WHAT NEEDS TO BE DONE - How many lines below contain the word "random"? Answer with that number alone.
DATASET ENTRIES: Begin
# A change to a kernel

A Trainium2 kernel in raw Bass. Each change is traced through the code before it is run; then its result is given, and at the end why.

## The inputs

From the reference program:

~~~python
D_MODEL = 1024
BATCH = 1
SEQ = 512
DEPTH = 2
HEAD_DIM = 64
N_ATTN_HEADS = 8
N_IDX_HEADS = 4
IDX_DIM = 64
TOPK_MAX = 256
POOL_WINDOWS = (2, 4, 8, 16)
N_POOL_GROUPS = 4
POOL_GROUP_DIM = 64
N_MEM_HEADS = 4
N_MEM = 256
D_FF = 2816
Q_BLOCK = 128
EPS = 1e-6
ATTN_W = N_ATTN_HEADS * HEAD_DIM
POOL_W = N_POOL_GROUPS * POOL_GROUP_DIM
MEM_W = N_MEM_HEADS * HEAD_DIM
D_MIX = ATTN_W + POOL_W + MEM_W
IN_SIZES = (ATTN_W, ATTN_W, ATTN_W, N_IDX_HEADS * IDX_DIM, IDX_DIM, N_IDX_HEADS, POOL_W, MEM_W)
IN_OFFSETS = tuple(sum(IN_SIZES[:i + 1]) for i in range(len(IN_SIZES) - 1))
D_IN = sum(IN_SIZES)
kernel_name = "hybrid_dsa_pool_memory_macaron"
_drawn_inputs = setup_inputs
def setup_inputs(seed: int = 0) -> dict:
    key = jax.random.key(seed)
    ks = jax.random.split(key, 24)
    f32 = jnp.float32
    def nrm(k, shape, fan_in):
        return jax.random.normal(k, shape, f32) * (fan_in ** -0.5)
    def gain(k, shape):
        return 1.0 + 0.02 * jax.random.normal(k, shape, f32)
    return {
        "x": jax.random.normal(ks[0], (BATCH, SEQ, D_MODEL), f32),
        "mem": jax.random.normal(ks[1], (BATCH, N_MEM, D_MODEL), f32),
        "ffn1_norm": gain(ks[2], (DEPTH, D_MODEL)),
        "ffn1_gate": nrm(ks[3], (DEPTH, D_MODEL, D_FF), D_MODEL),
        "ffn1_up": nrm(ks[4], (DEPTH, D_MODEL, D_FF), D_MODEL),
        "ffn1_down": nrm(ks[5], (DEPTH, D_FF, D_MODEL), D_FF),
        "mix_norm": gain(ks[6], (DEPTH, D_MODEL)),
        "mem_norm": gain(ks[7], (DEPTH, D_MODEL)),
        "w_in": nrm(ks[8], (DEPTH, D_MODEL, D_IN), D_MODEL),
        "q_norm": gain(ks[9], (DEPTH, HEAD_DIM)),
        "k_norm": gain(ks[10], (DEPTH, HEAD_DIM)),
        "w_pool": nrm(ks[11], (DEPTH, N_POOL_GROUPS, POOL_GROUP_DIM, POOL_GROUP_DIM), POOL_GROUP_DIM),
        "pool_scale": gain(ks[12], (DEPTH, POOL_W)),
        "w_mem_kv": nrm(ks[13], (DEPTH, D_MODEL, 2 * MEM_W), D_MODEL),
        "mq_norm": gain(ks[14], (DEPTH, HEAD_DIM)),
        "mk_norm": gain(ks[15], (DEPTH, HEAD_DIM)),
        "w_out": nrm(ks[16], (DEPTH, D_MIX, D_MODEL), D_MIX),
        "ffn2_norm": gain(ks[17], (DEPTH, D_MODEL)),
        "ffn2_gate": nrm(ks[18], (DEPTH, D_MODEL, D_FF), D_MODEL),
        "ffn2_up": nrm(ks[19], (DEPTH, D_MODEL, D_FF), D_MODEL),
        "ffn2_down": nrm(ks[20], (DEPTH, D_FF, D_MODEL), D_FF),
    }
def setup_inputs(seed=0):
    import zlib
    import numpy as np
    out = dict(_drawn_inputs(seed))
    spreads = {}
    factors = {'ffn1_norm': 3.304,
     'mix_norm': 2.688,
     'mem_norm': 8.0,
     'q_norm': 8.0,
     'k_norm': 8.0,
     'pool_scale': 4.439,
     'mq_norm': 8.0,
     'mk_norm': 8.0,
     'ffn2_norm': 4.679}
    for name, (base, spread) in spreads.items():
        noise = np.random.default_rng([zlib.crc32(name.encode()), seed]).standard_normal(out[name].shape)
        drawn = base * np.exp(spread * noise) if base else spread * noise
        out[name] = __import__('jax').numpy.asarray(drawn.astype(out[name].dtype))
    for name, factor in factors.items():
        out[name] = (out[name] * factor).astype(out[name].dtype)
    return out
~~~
DATASET ENTRIES: End
RESULT OF THE TASK - 7